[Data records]

= Beginning of Section =

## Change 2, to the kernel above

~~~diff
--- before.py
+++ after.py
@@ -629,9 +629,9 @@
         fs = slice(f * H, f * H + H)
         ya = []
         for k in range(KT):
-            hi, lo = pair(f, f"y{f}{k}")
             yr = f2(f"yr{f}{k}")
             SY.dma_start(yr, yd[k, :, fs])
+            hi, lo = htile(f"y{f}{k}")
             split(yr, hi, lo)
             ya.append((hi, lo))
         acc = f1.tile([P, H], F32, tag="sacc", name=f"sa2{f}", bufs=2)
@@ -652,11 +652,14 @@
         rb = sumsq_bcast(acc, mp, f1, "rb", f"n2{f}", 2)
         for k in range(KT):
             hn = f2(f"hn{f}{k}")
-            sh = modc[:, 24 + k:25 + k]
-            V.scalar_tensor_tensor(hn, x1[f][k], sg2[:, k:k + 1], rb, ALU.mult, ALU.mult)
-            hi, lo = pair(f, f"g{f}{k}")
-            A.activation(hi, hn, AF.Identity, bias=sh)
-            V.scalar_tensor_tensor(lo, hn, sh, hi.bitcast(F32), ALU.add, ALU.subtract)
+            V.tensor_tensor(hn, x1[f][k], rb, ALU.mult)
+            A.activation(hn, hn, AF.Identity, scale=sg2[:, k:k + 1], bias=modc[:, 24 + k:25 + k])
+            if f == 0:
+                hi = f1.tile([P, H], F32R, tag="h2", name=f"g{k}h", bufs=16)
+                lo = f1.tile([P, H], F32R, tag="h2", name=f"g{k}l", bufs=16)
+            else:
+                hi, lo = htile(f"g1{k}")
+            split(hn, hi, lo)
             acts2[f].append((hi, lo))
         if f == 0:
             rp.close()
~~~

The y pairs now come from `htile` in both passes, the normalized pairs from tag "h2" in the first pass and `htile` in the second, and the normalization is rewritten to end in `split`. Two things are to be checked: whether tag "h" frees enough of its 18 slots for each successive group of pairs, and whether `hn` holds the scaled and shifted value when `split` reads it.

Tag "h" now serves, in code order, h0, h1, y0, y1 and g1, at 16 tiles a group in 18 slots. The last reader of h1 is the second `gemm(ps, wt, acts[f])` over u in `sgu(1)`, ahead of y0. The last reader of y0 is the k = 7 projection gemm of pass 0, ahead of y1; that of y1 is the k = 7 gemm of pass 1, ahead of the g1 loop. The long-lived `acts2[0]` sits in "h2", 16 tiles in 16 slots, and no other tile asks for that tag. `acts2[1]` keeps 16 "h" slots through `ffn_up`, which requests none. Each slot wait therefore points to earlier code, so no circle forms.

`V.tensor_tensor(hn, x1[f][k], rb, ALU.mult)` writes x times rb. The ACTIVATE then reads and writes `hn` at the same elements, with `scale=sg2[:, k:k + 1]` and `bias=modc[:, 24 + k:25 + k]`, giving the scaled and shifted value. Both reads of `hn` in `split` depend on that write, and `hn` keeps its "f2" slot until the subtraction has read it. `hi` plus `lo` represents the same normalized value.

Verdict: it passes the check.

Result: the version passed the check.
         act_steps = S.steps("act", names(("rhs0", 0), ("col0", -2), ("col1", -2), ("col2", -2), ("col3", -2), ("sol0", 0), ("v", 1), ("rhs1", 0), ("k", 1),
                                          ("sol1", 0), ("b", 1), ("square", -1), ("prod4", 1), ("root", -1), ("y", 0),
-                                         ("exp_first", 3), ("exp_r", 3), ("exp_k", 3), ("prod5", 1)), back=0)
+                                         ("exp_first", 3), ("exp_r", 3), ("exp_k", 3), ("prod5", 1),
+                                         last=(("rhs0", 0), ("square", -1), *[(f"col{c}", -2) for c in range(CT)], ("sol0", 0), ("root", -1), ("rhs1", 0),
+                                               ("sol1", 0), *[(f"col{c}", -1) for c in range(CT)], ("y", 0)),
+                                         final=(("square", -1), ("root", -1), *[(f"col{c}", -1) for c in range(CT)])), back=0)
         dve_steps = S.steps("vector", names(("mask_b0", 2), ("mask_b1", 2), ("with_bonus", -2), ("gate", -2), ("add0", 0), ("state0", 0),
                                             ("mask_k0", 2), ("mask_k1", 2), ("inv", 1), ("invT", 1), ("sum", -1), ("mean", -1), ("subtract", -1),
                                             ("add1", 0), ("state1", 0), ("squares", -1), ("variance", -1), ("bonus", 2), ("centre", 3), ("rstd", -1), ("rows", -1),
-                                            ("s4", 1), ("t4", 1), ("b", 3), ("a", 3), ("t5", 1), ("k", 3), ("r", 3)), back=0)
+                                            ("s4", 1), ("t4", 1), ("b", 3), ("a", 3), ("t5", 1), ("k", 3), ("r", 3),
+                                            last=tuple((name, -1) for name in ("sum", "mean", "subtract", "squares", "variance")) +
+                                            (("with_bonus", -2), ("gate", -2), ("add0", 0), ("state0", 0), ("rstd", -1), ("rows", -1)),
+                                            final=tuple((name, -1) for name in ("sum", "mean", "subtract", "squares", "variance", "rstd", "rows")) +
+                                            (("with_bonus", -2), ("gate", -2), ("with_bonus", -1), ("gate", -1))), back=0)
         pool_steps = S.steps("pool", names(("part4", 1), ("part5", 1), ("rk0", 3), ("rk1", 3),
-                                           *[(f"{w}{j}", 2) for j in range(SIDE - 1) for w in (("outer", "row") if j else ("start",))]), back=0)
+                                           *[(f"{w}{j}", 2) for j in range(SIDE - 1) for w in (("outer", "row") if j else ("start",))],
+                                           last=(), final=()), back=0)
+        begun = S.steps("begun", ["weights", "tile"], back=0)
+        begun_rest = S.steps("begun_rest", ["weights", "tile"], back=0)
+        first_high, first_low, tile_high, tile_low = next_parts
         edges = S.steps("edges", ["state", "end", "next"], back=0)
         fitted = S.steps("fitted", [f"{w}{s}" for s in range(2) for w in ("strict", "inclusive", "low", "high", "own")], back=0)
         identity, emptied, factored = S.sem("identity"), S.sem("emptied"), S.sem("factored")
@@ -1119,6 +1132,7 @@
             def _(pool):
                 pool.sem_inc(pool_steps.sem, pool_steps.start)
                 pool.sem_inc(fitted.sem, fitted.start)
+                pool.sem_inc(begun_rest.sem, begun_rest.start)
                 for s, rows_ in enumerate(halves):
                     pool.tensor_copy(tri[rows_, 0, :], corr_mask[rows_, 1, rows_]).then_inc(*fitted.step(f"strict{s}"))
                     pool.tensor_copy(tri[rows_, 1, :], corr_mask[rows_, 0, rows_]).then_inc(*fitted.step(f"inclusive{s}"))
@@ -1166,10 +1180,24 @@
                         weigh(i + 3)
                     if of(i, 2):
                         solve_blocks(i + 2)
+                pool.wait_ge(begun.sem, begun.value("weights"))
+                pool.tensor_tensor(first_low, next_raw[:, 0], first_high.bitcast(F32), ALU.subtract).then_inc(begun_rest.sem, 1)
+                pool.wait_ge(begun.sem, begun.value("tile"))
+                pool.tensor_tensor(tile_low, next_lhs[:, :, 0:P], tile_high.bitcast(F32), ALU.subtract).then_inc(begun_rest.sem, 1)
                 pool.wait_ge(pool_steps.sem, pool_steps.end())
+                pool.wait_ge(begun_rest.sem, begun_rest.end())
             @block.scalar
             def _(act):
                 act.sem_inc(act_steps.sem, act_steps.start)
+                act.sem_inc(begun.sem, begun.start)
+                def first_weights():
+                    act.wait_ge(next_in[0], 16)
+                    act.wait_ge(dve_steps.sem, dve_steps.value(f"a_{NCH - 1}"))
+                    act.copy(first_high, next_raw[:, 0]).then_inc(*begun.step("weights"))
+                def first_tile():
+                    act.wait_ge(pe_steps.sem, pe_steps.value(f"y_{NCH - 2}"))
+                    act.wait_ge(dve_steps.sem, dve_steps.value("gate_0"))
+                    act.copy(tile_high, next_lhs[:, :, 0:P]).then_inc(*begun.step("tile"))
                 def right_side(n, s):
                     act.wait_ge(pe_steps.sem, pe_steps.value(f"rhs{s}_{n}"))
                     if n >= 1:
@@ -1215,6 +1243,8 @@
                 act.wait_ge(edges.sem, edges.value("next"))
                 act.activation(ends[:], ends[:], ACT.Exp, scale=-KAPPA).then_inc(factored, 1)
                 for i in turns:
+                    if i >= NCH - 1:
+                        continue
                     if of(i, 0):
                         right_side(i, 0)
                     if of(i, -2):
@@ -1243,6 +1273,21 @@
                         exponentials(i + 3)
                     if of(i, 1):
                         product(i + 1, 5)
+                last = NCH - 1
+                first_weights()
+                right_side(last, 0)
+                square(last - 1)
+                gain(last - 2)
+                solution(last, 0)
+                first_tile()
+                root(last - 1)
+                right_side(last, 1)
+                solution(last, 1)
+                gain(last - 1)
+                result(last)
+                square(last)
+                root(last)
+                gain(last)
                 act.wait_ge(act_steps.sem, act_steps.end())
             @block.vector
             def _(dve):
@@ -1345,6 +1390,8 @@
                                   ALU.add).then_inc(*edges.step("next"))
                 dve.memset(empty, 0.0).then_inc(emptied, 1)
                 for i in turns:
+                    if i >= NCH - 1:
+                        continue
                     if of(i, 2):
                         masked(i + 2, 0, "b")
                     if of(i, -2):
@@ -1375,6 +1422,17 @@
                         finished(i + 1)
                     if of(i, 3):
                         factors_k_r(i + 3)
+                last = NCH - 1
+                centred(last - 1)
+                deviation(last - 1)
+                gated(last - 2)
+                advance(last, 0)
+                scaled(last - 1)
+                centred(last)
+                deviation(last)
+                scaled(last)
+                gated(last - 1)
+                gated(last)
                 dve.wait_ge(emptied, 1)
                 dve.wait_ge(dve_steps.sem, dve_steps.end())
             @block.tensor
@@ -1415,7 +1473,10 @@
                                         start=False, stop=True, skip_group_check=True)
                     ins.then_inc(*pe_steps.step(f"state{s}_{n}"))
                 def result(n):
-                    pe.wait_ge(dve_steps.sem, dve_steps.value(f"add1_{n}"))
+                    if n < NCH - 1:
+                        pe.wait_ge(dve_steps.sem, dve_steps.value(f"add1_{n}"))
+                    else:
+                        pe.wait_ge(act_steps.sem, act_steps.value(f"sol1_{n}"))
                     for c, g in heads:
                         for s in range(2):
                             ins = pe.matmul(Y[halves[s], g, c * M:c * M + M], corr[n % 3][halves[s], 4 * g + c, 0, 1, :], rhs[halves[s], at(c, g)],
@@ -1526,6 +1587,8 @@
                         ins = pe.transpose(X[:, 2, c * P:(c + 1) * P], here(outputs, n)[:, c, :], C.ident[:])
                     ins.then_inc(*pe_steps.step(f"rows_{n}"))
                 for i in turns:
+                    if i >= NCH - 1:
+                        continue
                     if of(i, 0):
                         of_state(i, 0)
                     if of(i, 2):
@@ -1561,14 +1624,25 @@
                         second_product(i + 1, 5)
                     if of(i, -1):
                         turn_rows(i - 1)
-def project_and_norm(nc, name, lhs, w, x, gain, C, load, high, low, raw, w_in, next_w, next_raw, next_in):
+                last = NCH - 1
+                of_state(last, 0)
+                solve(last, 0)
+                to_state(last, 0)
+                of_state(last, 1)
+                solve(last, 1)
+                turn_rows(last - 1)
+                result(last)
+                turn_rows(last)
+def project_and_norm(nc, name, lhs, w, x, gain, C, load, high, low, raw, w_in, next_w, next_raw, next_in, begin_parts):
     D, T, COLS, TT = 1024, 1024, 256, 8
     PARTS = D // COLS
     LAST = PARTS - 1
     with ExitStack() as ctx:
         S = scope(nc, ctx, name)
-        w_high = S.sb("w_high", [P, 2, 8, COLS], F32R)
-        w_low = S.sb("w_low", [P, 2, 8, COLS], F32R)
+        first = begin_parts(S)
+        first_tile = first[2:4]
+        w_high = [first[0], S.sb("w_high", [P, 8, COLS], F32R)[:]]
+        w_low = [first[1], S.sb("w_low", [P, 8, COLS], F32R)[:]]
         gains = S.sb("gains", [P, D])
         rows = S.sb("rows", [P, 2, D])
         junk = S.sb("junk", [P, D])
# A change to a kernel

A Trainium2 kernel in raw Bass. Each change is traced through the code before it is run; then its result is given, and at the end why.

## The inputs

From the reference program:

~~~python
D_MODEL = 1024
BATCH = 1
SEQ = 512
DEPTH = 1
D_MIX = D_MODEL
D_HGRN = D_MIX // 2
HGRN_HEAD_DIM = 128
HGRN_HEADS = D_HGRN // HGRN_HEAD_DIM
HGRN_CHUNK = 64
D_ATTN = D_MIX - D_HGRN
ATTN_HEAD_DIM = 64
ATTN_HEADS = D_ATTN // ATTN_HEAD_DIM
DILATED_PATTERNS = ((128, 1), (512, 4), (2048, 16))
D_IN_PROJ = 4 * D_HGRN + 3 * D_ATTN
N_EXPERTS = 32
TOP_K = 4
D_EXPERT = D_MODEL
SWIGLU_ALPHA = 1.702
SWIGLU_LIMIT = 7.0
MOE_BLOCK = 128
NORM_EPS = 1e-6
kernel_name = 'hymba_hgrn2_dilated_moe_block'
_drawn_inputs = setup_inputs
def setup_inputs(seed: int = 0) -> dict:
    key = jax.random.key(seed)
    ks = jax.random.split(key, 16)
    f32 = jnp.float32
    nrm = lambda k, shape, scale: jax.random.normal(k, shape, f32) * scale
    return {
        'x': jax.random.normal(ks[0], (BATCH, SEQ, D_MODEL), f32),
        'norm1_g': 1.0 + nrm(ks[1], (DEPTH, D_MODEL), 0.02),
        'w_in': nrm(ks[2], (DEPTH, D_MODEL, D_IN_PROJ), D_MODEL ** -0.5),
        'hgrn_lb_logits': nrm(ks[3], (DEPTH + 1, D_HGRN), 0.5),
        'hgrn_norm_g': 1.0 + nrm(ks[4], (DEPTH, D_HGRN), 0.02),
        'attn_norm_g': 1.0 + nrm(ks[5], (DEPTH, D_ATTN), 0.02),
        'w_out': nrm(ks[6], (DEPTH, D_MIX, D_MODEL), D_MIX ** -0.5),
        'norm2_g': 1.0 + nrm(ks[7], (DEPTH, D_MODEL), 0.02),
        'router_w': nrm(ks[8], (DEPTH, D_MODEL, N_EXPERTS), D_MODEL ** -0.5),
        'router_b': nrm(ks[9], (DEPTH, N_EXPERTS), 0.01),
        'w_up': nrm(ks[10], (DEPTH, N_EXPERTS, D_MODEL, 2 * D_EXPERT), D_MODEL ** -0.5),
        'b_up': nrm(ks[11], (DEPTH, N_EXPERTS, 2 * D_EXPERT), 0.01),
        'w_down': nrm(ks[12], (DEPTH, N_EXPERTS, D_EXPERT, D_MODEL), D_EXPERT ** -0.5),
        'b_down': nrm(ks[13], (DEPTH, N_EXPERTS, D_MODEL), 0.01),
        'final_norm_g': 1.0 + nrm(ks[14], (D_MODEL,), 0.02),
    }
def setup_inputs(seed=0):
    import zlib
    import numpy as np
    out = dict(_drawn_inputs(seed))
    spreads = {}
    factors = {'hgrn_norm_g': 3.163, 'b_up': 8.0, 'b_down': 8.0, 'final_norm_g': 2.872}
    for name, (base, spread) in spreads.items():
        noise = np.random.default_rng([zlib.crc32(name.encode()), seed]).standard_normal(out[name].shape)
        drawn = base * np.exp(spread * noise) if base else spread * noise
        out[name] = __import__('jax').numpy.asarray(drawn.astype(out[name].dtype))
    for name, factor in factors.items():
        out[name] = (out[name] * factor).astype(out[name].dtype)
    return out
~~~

= End of Section =

_TASK PROMPT_: Check the lines above and copy each one that includes "modc".

_COMPLETED TASK_:
-            sh = modc[:, 24 + k:25 + k]
+            A.activation(hn, hn, AF.Identity, scale=sg2[:, k:k + 1], bias=modc[:, 24 + k:25 + k])
`V.tensor_tensor(hn, x1[f][k], rb, ALU.mult)` writes x times rb. The ACTIVATE then reads and writes `hn` at the same elements, with `scale=sg2[:, k:k + 1]` and `bias=modc[:, 24 + k:25 + k]`, giving the scaled and shifted value. Both reads of `hn` in `split` depend on that write, and `hn` keeps its "f2" slot until the subtraction has read it. `hi` plus `lo` represents the same normalized value.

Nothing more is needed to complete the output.